╭─ Records provided
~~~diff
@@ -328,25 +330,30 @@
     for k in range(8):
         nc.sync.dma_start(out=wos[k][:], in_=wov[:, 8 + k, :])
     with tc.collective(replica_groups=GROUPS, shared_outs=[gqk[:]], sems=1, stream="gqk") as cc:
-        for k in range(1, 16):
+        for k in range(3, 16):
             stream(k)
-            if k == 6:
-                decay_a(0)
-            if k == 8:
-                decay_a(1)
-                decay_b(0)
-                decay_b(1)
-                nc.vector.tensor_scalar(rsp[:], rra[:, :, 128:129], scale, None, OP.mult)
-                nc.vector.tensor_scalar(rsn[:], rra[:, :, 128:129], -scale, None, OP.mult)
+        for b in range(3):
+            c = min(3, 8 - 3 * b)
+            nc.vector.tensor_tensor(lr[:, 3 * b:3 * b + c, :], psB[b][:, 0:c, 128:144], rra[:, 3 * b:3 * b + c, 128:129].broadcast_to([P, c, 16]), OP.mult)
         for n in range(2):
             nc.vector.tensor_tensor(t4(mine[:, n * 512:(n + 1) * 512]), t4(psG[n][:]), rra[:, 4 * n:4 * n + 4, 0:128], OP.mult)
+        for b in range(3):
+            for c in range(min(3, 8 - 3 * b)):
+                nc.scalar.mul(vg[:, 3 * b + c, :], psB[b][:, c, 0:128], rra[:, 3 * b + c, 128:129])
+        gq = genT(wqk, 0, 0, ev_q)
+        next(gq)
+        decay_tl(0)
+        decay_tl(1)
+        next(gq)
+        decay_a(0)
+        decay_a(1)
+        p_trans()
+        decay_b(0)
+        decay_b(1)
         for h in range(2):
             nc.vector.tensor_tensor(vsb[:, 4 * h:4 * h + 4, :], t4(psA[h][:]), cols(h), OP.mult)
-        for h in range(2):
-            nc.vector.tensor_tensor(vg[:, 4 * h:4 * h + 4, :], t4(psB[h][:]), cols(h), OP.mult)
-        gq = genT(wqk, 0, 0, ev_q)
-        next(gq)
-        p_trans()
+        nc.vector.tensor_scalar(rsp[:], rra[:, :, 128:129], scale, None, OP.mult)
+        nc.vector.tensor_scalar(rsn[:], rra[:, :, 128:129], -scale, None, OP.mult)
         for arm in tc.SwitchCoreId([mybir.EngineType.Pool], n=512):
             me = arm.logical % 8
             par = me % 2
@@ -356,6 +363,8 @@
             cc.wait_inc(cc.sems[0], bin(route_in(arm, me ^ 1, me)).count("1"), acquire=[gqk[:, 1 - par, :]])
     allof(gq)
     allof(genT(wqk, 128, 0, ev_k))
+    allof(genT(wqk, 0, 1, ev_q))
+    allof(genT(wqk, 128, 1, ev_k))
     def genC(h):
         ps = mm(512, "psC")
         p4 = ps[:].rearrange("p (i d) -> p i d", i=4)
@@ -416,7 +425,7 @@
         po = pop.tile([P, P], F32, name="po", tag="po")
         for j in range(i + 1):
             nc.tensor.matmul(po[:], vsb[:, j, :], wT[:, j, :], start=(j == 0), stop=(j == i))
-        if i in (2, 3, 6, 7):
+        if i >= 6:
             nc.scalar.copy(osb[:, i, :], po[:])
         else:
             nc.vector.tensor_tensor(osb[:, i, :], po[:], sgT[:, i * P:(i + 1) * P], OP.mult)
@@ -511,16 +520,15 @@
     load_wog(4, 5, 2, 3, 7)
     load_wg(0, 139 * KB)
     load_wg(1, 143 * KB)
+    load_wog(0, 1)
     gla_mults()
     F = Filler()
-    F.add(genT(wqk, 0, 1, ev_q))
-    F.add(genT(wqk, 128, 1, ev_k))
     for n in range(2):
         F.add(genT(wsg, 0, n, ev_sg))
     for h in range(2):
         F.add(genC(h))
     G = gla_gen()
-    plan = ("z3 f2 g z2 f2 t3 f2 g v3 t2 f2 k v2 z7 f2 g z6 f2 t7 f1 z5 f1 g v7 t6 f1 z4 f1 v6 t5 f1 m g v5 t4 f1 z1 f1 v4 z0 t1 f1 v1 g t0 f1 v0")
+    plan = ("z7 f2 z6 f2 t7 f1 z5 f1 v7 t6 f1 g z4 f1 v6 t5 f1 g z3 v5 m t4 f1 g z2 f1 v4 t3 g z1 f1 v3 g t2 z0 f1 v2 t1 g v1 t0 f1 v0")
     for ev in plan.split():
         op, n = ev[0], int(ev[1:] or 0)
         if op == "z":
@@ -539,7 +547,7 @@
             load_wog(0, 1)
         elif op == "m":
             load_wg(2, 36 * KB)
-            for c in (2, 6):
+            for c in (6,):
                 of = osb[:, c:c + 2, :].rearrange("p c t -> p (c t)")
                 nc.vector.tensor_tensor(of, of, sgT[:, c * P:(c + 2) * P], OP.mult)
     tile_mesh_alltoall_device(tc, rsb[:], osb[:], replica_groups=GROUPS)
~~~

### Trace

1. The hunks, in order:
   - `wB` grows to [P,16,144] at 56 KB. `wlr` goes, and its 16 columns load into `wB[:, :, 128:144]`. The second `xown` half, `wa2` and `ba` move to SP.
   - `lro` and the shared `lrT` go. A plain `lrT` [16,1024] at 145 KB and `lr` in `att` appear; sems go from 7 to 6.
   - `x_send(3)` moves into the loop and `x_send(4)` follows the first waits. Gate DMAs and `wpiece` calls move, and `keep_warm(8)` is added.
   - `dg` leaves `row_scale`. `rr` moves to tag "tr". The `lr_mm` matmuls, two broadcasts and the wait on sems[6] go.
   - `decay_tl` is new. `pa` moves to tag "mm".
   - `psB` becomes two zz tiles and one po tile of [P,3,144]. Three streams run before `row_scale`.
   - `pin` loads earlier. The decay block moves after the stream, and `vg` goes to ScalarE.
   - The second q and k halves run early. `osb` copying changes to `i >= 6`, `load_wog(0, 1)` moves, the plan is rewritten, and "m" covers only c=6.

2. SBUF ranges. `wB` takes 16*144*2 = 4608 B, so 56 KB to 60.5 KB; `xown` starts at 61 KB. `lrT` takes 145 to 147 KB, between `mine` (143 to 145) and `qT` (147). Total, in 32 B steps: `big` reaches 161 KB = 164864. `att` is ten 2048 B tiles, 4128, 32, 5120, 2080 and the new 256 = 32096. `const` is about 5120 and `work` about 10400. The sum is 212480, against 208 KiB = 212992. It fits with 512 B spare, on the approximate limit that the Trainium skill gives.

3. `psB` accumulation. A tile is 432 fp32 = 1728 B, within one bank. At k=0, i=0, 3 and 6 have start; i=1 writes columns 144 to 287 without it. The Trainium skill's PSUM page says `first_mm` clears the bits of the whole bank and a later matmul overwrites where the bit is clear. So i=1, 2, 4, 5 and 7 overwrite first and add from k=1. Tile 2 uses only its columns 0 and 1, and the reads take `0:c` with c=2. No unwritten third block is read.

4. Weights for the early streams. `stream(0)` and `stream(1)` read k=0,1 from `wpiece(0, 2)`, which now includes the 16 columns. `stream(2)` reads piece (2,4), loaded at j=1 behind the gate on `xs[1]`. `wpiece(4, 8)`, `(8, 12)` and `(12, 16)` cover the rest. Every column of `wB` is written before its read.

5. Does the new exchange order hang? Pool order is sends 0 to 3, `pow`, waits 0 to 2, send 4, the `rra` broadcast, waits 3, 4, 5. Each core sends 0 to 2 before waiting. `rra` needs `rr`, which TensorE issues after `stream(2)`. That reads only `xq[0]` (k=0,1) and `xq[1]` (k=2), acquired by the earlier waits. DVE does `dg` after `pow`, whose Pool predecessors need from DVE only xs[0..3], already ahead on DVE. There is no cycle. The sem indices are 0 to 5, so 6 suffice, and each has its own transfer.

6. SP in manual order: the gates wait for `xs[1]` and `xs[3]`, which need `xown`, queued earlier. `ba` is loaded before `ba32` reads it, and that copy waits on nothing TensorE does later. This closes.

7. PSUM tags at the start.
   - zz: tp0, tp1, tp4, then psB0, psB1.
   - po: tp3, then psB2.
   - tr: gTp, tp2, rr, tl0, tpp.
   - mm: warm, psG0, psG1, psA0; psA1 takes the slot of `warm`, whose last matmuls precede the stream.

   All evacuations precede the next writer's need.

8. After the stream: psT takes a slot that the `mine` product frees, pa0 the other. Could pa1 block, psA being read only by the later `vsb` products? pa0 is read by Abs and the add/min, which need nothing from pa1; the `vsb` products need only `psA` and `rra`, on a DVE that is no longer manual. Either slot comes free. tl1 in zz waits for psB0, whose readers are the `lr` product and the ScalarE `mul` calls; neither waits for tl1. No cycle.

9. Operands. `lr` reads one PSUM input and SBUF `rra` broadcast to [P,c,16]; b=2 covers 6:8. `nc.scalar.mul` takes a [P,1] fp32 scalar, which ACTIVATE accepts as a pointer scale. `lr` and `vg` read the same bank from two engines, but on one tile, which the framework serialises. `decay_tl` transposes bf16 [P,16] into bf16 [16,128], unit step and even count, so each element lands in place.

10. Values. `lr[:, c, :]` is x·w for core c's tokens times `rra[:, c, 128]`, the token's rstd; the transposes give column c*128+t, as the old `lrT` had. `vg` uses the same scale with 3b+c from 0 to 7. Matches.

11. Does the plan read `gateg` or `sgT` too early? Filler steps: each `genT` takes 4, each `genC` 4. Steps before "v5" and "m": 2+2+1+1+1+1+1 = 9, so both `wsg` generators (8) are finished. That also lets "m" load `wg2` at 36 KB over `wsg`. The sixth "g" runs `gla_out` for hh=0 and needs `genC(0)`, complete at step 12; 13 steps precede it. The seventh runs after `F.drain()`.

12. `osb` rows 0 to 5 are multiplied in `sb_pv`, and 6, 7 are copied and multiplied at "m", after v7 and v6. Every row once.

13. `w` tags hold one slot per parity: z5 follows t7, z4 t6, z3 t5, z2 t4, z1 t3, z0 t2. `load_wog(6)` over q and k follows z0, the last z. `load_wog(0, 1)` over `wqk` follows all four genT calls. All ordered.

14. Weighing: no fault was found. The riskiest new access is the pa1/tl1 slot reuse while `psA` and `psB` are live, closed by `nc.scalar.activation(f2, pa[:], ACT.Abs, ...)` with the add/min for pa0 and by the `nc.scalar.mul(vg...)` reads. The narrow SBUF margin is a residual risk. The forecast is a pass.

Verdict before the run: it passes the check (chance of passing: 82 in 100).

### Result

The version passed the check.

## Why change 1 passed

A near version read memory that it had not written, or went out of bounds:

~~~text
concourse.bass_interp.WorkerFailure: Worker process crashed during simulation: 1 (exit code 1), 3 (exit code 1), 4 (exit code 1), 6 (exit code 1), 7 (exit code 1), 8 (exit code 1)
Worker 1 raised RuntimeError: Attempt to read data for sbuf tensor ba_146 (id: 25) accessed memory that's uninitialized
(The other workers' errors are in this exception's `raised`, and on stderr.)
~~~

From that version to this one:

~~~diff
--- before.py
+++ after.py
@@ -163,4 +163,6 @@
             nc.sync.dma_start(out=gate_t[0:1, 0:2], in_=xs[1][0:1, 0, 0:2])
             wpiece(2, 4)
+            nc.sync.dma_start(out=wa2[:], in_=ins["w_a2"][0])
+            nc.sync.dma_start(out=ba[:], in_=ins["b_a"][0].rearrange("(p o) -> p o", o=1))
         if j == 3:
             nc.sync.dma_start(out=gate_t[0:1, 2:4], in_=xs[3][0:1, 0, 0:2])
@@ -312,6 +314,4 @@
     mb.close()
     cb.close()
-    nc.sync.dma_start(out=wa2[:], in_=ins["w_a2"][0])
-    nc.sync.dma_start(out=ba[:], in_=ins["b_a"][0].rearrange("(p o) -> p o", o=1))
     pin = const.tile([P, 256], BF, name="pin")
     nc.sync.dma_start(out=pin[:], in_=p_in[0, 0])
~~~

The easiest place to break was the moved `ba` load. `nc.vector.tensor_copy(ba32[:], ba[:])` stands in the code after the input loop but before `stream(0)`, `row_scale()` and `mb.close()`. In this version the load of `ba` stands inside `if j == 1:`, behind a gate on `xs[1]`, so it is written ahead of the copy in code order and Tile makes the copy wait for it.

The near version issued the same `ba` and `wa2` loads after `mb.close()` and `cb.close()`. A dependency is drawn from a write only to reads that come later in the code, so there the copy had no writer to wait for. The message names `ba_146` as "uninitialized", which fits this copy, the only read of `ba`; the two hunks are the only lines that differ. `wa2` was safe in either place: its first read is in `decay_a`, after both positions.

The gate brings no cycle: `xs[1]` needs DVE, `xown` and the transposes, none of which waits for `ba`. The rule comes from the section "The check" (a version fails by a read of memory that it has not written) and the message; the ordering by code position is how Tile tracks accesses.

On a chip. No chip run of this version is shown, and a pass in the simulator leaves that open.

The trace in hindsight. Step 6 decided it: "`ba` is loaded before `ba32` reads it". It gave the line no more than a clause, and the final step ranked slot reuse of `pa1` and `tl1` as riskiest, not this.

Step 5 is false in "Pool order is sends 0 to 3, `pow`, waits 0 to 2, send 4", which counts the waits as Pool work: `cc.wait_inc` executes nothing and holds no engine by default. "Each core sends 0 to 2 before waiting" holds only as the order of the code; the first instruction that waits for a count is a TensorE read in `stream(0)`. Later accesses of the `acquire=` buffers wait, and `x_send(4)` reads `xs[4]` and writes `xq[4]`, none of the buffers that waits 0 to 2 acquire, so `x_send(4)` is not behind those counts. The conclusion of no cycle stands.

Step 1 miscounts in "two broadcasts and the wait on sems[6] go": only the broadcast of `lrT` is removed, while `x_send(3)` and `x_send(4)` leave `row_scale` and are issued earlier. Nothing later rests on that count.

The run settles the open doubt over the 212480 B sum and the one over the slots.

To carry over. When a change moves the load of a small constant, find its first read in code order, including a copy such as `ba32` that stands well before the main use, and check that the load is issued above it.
╰─
* [Try it]: In the listing above, find the line with "- po: tp3, then psB2." and the line with "All evacuations precede"; output exactly those lines and all lines between them.

* [Written solution]:
   - po: tp3, then psB2.
   - tr: gTp, tp2, rr, tl0, tpp.
   - mm: warm, psG0, psG1, psA0; psA1 takes the slot of `warm`, whose last matmuls precede the stream.

   All evacuations precede the next writer's need.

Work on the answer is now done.